▸ **Problem to work on**
Filter the listing so that only lines with the word "span" remain.
◇ ◇ ◇ ◇ ◇
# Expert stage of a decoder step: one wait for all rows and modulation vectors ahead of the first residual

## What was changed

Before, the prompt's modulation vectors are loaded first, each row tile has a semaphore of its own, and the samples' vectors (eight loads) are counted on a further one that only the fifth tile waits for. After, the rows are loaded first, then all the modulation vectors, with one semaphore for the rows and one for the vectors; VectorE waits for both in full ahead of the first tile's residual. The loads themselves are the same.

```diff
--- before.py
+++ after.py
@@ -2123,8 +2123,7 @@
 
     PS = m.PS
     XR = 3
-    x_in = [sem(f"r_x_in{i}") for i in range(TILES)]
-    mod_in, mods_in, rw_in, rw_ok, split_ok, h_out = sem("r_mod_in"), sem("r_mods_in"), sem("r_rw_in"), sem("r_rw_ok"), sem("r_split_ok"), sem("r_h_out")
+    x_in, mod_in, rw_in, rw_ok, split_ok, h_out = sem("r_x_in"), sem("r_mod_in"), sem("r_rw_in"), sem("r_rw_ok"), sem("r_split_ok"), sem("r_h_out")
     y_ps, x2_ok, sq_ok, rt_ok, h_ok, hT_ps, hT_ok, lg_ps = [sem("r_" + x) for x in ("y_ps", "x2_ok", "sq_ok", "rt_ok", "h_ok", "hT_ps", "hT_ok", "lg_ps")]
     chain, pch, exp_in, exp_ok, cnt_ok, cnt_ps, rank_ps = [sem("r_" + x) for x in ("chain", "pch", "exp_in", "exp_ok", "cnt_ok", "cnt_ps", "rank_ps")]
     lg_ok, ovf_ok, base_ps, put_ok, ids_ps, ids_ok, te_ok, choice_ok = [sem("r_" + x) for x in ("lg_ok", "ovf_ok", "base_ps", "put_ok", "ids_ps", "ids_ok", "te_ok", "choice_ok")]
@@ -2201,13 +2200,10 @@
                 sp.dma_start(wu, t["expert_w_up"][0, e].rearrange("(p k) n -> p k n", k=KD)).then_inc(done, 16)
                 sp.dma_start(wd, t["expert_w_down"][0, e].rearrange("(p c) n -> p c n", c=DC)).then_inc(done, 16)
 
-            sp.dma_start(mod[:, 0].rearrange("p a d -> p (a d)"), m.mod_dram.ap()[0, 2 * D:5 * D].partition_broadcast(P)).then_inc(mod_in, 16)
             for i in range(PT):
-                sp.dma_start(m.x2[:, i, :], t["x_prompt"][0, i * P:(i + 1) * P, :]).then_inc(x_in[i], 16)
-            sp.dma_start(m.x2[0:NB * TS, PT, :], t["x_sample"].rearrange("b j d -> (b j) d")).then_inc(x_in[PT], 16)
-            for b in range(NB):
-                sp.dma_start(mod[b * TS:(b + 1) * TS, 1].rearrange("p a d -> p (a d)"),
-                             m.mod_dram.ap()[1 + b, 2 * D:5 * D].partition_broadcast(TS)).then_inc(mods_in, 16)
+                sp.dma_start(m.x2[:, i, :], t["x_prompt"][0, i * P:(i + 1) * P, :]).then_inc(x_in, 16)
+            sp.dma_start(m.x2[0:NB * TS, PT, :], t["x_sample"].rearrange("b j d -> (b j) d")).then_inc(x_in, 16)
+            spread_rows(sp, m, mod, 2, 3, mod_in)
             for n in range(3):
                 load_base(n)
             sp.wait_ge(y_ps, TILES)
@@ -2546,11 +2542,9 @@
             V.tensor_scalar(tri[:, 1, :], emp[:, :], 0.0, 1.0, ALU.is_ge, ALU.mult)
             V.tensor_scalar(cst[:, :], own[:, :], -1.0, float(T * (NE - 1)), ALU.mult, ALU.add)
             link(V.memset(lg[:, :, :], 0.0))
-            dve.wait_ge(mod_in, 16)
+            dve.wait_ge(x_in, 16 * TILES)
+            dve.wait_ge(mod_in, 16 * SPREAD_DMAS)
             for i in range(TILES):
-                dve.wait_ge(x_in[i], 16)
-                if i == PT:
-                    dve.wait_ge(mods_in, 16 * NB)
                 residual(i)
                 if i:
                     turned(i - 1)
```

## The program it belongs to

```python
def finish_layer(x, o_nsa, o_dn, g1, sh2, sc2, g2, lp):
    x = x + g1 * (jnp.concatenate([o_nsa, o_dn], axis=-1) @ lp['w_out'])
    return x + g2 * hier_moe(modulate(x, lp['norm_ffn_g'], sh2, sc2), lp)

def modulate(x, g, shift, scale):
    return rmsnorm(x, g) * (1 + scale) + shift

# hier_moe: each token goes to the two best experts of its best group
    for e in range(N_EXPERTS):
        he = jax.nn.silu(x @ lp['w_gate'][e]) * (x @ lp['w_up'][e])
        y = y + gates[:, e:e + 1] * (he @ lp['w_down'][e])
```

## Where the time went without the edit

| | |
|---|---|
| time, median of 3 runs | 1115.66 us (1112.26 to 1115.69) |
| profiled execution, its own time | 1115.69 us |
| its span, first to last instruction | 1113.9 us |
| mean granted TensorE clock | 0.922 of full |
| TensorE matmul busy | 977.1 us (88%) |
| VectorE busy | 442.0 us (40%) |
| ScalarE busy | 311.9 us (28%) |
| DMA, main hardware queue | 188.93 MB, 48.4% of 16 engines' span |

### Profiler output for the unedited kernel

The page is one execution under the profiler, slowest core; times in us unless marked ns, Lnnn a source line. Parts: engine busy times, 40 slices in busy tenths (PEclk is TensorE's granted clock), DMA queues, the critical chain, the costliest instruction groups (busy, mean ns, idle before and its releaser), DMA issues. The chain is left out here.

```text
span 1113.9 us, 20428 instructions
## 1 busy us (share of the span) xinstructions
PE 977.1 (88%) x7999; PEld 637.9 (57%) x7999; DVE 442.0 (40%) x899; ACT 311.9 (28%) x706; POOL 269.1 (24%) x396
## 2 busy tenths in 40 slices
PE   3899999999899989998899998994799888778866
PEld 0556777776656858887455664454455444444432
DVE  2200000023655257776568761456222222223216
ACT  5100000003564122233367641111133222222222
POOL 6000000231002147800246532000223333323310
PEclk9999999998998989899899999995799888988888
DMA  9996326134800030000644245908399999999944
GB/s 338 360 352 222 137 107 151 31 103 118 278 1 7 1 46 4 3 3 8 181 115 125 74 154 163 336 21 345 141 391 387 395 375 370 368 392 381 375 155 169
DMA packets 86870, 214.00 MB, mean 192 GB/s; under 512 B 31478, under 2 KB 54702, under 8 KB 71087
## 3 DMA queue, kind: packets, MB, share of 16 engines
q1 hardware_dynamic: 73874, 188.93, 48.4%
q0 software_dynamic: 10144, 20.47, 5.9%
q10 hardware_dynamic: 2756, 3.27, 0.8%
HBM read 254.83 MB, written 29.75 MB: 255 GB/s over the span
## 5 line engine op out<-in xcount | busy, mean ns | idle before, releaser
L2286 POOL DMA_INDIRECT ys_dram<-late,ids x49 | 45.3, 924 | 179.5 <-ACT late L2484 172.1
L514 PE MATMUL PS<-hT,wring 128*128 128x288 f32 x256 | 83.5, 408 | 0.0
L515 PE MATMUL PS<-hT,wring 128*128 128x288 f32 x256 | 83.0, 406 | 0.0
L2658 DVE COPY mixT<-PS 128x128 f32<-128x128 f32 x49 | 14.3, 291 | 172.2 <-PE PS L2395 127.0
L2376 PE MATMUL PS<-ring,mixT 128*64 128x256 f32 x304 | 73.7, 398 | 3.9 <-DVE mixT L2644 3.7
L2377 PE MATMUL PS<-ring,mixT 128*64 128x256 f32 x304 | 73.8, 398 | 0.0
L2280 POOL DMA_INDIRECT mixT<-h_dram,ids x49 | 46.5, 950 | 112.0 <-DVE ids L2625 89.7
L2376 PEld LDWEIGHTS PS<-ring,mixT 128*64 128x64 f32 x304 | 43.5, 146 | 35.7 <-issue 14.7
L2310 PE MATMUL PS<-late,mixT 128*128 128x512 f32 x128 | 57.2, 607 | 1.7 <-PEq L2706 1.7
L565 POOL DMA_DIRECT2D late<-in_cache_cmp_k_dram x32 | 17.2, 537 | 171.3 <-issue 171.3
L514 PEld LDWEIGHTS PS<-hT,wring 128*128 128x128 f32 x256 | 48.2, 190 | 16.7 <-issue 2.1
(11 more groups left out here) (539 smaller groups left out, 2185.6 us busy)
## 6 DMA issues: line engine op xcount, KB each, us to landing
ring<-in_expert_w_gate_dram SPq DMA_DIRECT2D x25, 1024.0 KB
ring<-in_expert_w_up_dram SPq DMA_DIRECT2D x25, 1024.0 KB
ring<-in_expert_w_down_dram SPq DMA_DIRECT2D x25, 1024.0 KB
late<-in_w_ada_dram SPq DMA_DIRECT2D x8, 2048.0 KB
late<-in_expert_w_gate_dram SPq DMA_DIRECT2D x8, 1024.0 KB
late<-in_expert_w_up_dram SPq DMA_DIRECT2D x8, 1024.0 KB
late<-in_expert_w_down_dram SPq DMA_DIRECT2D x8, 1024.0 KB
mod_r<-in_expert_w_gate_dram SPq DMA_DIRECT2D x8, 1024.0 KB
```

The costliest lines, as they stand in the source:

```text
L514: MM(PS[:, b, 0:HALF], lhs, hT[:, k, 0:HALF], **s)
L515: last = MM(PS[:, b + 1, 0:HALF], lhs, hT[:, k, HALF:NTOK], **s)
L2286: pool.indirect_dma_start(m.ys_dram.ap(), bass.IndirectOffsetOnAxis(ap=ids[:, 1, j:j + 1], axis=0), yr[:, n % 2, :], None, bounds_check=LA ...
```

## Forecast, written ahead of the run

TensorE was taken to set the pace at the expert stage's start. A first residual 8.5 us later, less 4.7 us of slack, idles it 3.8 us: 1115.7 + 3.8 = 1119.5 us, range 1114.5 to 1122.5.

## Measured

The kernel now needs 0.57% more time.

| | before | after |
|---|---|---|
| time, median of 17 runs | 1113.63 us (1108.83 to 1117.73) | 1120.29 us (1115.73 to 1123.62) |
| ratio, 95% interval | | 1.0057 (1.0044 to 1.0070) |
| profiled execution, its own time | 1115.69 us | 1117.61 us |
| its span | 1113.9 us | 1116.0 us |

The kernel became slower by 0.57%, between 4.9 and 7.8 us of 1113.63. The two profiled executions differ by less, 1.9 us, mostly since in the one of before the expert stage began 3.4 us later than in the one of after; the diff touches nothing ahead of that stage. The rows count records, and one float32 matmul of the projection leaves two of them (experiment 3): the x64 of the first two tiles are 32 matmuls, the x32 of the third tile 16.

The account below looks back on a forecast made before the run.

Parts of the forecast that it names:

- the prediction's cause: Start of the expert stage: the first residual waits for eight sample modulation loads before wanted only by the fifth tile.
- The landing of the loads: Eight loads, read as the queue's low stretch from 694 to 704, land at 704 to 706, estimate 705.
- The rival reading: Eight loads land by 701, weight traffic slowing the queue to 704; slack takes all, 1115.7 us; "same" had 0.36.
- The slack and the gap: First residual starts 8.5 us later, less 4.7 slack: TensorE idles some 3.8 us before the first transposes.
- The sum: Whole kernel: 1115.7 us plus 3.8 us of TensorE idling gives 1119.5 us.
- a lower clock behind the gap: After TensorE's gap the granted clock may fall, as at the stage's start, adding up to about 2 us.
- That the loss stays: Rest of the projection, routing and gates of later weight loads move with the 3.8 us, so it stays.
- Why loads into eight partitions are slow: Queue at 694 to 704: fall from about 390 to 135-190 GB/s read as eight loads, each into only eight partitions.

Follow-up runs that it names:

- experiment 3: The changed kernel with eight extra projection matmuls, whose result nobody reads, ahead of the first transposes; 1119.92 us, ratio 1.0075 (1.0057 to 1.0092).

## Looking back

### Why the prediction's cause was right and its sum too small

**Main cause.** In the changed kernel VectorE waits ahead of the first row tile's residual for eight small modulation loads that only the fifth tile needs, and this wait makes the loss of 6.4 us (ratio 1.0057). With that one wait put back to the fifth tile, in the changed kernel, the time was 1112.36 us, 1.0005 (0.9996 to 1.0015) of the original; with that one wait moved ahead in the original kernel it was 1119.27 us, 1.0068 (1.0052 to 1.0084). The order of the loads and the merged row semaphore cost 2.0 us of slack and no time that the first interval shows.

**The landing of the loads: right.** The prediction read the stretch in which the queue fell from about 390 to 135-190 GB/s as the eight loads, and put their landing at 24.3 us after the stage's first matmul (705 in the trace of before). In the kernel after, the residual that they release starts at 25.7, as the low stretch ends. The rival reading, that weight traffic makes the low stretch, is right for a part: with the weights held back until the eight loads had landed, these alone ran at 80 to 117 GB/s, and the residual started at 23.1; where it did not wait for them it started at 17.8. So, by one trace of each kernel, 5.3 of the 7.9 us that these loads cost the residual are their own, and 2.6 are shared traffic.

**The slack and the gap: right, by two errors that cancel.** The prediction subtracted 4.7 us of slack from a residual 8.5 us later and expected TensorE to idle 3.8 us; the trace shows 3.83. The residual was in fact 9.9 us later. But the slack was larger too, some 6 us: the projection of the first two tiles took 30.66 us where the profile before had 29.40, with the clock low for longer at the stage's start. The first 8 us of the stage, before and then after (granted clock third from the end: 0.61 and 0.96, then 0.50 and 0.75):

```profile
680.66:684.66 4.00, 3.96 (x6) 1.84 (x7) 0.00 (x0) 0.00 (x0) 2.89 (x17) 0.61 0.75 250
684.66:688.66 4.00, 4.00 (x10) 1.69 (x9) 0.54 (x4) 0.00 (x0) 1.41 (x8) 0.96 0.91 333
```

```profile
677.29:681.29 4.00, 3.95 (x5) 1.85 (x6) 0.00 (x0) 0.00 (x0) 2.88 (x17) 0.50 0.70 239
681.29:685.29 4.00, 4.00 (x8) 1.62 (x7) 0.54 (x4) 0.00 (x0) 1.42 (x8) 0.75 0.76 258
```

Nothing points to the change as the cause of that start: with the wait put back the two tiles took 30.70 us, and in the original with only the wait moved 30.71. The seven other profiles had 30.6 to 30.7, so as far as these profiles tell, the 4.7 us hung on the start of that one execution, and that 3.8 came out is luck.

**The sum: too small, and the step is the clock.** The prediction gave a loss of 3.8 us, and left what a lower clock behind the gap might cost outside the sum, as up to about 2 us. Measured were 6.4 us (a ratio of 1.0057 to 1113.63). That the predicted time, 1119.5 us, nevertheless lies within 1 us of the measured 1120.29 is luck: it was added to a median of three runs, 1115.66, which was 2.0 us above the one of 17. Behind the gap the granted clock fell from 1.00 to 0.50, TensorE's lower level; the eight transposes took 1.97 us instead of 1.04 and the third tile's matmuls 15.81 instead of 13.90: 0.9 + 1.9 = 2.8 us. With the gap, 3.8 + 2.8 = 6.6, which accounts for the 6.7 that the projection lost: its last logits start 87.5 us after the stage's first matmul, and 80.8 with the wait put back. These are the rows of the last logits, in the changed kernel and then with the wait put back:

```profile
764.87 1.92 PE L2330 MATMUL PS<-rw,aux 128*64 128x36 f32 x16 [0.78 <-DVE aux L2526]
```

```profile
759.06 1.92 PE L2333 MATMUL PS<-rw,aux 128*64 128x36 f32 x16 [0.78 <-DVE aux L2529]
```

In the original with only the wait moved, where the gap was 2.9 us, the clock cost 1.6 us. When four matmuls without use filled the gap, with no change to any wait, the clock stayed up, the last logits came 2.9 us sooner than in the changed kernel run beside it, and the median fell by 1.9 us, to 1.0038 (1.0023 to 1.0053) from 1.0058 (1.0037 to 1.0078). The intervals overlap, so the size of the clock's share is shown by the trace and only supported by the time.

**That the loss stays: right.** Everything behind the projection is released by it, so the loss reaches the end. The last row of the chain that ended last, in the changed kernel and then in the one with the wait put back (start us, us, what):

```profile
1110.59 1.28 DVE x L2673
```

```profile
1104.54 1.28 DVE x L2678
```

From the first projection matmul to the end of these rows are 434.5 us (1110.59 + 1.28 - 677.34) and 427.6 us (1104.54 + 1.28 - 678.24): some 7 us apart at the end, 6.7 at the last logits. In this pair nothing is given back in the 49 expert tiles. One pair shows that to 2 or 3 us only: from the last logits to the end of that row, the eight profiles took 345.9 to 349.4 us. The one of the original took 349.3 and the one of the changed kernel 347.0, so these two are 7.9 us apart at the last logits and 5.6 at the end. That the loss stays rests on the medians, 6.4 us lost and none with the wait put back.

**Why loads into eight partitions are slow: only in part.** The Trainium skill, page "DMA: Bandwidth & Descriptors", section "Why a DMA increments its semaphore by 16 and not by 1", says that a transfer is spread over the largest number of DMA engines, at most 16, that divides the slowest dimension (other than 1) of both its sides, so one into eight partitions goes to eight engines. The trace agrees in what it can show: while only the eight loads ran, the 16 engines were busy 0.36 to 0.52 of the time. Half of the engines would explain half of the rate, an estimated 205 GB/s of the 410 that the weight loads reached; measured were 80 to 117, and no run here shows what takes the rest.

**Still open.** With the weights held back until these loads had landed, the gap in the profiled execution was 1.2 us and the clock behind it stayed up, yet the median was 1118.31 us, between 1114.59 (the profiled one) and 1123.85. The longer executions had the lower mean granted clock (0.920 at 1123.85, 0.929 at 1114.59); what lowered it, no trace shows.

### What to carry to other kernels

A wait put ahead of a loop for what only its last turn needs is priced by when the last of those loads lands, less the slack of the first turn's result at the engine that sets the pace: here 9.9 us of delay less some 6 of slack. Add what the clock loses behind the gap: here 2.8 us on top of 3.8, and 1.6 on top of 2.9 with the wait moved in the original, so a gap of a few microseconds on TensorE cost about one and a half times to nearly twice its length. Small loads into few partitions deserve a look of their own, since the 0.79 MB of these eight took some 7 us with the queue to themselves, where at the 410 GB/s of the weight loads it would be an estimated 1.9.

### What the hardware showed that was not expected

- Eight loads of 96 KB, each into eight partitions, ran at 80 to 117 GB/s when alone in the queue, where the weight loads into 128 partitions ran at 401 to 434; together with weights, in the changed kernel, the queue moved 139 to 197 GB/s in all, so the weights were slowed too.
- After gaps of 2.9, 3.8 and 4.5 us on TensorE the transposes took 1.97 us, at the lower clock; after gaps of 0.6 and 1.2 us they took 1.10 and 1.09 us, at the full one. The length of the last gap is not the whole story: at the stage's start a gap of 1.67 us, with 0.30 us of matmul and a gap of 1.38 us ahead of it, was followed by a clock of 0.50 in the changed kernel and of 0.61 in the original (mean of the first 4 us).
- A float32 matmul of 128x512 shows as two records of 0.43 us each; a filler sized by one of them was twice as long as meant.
◇ ◇ ◇ ◇ ◇
▸ **Written solution**
| its span, first to last instruction | 1113.9 us |
| DMA, main hardware queue | 188.93 MB, 48.4% of 16 engines' span |
span 1113.9 us, 20428 instructions
## 1 busy us (share of the span) xinstructions
HBM read 254.83 MB, written 29.75 MB: 255 GB/s over the span
| its span | 1113.9 us | 1116.0 us |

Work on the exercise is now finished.